▶ [Requirement] Range to output from the entries below: the line containing "# A change to a kernel" through the line containing "RET_VDIM = 64". Set it down exactly, ends included, nothing else.

[Record extracts — start]

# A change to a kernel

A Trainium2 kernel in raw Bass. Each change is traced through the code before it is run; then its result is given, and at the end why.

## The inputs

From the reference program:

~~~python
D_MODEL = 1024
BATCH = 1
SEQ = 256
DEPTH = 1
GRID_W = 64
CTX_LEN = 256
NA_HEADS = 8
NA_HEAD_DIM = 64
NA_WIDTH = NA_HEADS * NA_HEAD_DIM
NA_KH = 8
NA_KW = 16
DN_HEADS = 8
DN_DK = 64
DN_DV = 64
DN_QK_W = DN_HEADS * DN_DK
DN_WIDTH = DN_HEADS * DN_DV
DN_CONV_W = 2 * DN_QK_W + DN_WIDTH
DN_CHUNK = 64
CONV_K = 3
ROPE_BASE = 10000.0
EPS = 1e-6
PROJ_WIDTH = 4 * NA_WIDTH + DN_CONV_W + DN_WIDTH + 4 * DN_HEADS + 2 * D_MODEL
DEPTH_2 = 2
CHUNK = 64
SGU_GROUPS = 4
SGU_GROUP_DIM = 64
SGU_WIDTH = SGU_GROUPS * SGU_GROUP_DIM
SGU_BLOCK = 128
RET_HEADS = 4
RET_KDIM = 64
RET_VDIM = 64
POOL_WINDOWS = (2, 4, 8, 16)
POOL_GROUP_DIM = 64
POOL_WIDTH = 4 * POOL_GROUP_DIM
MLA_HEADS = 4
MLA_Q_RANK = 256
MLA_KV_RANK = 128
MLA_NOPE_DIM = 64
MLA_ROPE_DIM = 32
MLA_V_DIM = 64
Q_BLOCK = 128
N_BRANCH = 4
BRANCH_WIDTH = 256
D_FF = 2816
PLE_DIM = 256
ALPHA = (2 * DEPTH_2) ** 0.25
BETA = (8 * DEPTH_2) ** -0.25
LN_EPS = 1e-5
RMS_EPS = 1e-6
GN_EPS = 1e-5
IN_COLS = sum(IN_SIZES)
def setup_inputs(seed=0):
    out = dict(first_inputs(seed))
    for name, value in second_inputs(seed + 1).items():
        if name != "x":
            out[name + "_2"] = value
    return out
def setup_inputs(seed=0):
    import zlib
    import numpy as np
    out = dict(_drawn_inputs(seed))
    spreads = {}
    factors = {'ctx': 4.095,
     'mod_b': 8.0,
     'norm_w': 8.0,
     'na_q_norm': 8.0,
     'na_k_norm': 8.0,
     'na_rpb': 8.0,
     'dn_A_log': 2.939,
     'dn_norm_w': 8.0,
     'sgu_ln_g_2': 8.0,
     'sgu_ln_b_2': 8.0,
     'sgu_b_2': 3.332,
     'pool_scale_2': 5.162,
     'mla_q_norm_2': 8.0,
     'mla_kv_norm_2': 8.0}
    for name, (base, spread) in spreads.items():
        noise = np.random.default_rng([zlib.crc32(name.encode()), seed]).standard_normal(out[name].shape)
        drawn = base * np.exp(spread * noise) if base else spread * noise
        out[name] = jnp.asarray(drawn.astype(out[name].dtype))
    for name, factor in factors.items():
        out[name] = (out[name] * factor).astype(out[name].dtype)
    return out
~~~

[Record extracts — finish]
[Record extracts — start]

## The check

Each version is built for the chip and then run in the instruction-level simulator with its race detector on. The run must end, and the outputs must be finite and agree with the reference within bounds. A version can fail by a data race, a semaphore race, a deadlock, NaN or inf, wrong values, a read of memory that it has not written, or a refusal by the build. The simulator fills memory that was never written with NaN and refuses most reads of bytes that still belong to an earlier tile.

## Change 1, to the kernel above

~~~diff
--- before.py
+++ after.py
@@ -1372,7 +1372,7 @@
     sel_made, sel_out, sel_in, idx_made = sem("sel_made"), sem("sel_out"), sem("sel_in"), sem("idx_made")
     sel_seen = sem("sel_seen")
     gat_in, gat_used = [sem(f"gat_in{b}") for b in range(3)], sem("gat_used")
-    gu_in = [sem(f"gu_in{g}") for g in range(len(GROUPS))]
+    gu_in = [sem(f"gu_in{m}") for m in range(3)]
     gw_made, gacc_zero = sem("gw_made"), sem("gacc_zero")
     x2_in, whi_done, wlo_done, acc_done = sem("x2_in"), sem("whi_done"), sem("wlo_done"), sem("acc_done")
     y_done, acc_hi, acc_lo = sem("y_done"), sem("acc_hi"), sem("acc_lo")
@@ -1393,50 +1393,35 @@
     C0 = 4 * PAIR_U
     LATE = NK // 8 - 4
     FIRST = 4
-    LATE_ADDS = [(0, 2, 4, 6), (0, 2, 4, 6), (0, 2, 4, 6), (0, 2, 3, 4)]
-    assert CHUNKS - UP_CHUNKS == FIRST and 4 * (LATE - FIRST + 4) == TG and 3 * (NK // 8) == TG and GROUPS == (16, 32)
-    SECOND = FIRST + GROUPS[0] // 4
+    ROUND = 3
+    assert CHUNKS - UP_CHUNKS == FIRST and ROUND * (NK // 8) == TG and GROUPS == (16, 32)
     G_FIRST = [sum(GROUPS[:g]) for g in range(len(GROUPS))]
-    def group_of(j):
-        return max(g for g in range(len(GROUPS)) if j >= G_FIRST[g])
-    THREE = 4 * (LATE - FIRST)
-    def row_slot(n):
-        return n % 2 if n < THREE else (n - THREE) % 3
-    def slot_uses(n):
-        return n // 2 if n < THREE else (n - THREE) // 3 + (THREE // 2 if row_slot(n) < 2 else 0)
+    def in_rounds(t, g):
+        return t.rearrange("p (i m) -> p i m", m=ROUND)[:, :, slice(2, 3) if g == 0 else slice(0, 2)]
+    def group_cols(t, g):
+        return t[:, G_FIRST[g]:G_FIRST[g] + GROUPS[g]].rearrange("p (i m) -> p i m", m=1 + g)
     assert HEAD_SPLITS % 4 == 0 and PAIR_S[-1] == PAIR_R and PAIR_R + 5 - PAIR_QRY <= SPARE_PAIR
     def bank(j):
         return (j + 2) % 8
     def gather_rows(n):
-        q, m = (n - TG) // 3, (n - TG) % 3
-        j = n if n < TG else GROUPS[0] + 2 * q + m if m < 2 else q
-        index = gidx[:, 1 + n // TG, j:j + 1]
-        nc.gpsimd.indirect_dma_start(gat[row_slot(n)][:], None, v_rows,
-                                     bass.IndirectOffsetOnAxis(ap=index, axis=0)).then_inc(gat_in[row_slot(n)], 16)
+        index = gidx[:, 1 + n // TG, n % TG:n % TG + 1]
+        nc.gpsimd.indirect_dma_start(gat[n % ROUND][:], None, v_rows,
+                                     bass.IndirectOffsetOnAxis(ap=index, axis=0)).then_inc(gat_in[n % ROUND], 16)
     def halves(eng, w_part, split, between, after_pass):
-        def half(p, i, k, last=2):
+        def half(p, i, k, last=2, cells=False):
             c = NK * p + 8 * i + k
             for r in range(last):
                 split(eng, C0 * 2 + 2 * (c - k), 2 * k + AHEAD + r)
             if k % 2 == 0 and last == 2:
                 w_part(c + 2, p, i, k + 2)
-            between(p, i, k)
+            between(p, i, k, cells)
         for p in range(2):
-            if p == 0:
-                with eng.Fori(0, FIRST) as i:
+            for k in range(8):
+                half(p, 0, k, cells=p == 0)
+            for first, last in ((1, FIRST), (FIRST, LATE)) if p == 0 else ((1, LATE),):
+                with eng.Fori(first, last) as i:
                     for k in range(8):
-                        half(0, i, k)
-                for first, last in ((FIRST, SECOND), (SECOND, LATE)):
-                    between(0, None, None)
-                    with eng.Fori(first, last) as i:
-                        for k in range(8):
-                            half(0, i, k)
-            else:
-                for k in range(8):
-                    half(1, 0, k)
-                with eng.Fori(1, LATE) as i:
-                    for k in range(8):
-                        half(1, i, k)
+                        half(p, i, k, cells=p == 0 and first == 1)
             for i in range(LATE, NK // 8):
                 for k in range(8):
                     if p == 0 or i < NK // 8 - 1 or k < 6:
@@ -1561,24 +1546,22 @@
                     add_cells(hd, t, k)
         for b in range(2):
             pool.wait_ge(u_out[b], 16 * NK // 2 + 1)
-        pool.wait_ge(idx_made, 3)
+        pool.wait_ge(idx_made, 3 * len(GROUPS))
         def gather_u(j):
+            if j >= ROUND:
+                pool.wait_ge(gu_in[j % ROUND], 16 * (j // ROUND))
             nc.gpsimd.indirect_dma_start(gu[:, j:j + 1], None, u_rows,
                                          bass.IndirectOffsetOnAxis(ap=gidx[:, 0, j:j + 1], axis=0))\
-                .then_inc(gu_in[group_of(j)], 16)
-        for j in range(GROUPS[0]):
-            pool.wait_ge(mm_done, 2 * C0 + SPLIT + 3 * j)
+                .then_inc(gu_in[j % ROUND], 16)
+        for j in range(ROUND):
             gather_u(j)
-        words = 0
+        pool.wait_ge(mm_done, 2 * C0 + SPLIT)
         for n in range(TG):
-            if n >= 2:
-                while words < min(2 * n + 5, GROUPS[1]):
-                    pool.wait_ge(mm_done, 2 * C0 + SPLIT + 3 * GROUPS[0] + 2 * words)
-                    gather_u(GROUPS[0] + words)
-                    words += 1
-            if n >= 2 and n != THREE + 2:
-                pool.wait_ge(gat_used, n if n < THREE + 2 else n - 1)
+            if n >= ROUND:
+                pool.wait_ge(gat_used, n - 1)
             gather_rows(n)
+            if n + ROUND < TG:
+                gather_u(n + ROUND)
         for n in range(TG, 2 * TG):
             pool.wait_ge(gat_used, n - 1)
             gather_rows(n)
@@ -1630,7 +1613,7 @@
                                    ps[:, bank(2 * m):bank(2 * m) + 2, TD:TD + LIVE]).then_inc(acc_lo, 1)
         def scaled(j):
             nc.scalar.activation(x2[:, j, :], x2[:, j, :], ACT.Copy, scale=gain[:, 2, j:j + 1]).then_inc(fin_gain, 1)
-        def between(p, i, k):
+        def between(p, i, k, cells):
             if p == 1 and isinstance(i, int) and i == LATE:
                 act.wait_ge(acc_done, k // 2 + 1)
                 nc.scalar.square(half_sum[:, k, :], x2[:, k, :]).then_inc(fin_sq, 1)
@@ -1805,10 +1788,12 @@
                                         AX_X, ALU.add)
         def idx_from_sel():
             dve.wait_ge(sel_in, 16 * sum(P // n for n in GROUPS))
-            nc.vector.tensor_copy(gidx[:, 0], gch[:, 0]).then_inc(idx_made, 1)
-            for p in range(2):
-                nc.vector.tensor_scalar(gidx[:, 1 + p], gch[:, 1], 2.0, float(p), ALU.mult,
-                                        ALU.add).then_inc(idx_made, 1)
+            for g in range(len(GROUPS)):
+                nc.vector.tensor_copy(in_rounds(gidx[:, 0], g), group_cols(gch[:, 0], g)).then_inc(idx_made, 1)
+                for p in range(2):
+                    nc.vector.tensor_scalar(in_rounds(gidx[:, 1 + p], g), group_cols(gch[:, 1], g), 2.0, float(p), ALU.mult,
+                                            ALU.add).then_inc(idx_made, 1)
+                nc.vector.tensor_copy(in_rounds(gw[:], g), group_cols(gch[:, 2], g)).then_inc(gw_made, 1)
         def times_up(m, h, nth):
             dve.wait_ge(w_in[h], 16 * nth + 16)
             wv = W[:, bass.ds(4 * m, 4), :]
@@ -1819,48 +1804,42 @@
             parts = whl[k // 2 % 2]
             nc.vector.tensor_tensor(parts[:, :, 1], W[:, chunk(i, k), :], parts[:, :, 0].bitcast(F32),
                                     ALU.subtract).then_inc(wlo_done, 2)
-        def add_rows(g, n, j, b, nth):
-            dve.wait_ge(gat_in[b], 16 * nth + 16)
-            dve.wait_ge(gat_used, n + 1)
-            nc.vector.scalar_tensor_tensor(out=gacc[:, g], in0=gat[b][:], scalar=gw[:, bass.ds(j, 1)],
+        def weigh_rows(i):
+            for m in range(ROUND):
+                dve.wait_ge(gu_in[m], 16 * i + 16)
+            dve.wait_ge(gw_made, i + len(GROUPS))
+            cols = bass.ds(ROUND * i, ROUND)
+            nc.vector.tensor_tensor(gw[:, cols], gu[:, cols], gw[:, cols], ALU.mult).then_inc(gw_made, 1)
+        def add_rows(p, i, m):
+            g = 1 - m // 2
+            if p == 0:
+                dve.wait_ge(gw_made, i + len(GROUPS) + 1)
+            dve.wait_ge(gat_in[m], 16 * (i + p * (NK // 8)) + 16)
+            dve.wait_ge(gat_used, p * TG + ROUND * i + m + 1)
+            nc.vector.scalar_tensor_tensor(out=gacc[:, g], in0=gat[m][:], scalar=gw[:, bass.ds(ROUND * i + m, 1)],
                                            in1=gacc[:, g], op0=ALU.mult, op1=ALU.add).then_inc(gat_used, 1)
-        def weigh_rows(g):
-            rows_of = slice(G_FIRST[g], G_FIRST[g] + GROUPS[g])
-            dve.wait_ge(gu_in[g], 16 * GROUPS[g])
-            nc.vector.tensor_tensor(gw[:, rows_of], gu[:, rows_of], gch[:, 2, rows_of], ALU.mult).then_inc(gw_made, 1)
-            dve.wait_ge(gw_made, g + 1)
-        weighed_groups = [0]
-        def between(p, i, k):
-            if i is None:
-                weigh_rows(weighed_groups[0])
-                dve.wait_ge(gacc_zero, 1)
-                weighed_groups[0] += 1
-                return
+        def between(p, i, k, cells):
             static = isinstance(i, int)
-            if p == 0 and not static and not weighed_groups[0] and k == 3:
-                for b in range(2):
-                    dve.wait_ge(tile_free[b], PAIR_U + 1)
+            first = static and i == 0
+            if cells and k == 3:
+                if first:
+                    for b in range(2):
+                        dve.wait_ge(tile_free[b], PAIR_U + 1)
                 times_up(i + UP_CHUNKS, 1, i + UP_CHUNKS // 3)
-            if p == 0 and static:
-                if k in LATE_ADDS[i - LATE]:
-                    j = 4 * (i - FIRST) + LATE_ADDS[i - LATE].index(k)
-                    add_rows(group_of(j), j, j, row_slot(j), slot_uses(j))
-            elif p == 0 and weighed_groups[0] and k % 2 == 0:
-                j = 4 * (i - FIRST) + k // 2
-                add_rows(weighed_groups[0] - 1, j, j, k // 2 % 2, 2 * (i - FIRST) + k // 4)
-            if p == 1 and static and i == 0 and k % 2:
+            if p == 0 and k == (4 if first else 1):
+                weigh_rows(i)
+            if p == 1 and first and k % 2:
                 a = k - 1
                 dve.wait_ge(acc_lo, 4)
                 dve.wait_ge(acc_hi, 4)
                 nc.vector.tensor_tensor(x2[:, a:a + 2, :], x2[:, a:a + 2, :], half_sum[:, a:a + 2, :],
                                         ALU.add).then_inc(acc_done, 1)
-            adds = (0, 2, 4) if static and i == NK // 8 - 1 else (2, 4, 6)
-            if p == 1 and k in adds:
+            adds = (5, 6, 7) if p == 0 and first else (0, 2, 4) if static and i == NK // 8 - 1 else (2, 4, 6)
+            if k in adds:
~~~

[Record extracts — finish]
[Record extracts — start]

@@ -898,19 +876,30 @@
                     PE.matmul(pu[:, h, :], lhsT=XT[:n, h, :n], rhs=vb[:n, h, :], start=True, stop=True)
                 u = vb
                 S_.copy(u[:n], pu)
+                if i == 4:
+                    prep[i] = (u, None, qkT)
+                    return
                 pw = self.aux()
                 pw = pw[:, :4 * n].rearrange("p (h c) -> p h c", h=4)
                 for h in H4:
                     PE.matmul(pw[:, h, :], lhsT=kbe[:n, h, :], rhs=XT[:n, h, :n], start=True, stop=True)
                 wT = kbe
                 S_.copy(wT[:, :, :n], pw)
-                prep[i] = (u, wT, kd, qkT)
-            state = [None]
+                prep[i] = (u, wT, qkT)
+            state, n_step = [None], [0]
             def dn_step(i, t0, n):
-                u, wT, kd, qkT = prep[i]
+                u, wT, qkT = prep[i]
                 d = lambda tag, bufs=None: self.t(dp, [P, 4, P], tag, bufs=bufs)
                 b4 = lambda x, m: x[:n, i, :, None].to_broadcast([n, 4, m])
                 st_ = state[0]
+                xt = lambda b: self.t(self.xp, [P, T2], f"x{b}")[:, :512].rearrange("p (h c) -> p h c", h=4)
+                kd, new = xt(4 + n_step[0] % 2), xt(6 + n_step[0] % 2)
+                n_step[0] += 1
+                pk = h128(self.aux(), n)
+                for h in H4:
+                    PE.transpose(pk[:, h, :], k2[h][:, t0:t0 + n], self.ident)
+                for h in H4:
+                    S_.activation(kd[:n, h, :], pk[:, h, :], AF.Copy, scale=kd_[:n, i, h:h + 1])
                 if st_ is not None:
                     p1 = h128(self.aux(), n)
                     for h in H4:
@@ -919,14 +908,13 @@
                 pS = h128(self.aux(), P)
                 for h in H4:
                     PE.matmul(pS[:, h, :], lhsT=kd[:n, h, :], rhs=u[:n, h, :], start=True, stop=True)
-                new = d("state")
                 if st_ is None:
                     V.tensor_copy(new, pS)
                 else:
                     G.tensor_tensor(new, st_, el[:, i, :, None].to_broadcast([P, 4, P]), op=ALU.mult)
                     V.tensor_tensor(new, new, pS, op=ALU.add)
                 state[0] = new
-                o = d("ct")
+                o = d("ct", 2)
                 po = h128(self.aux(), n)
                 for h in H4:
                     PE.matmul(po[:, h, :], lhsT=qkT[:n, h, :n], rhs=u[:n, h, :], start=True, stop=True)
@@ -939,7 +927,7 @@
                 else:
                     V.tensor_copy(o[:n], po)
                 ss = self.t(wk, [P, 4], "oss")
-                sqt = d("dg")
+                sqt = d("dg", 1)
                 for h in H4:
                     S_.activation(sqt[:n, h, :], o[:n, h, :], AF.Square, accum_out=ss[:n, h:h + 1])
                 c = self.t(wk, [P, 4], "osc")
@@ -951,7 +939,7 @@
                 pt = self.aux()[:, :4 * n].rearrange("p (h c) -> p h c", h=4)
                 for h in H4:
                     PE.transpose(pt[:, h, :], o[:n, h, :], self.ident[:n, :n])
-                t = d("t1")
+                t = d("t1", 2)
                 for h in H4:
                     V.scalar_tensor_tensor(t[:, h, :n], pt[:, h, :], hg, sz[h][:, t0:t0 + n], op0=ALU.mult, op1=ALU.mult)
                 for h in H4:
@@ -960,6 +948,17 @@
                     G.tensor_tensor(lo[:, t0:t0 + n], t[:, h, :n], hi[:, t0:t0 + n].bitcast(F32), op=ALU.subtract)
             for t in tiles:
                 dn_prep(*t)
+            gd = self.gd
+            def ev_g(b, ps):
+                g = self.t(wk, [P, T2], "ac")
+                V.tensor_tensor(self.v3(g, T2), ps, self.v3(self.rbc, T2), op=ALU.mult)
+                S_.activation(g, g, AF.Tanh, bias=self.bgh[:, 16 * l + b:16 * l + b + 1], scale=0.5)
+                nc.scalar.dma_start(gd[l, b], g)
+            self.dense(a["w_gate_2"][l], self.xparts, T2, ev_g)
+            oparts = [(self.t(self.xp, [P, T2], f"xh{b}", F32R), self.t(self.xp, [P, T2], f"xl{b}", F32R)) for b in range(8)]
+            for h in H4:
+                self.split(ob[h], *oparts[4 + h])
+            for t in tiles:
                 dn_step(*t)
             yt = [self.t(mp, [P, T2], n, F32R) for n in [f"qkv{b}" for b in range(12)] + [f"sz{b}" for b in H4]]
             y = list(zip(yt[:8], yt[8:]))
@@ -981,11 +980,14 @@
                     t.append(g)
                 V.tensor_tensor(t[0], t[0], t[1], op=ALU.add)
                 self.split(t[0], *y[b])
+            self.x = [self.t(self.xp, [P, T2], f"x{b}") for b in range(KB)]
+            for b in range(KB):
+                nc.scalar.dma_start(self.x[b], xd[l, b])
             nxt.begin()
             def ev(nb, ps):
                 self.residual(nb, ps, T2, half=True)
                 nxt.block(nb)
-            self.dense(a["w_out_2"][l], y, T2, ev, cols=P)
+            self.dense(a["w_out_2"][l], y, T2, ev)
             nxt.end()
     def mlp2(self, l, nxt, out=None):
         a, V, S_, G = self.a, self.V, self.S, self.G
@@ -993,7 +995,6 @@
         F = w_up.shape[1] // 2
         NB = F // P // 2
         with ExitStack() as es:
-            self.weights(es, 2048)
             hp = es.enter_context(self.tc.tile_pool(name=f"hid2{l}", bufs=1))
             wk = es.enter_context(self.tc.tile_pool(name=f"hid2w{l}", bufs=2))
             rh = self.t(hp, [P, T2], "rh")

[Record extracts — finish]

▶ [Response]
# A change to a kernel

A Trainium2 kernel in raw Bass. Each change is traced through the code before it is run; then its result is given, and at the end why.

## The inputs

From the reference program:

~~~python
D_MODEL = 1024
BATCH = 1
SEQ = 256
DEPTH = 1
GRID_W = 64
CTX_LEN = 256
NA_HEADS = 8
NA_HEAD_DIM = 64
NA_WIDTH = NA_HEADS * NA_HEAD_DIM
NA_KH = 8
NA_KW = 16
DN_HEADS = 8
DN_DK = 64
DN_DV = 64
DN_QK_W = DN_HEADS * DN_DK
DN_WIDTH = DN_HEADS * DN_DV
DN_CONV_W = 2 * DN_QK_W + DN_WIDTH
DN_CHUNK = 64
CONV_K = 3
ROPE_BASE = 10000.0
EPS = 1e-6
PROJ_WIDTH = 4 * NA_WIDTH + DN_CONV_W + DN_WIDTH + 4 * DN_HEADS + 2 * D_MODEL
DEPTH_2 = 2
CHUNK = 64
SGU_GROUPS = 4
SGU_GROUP_DIM = 64
SGU_WIDTH = SGU_GROUPS * SGU_GROUP_DIM
SGU_BLOCK = 128
RET_HEADS = 4
RET_KDIM = 64
RET_VDIM = 64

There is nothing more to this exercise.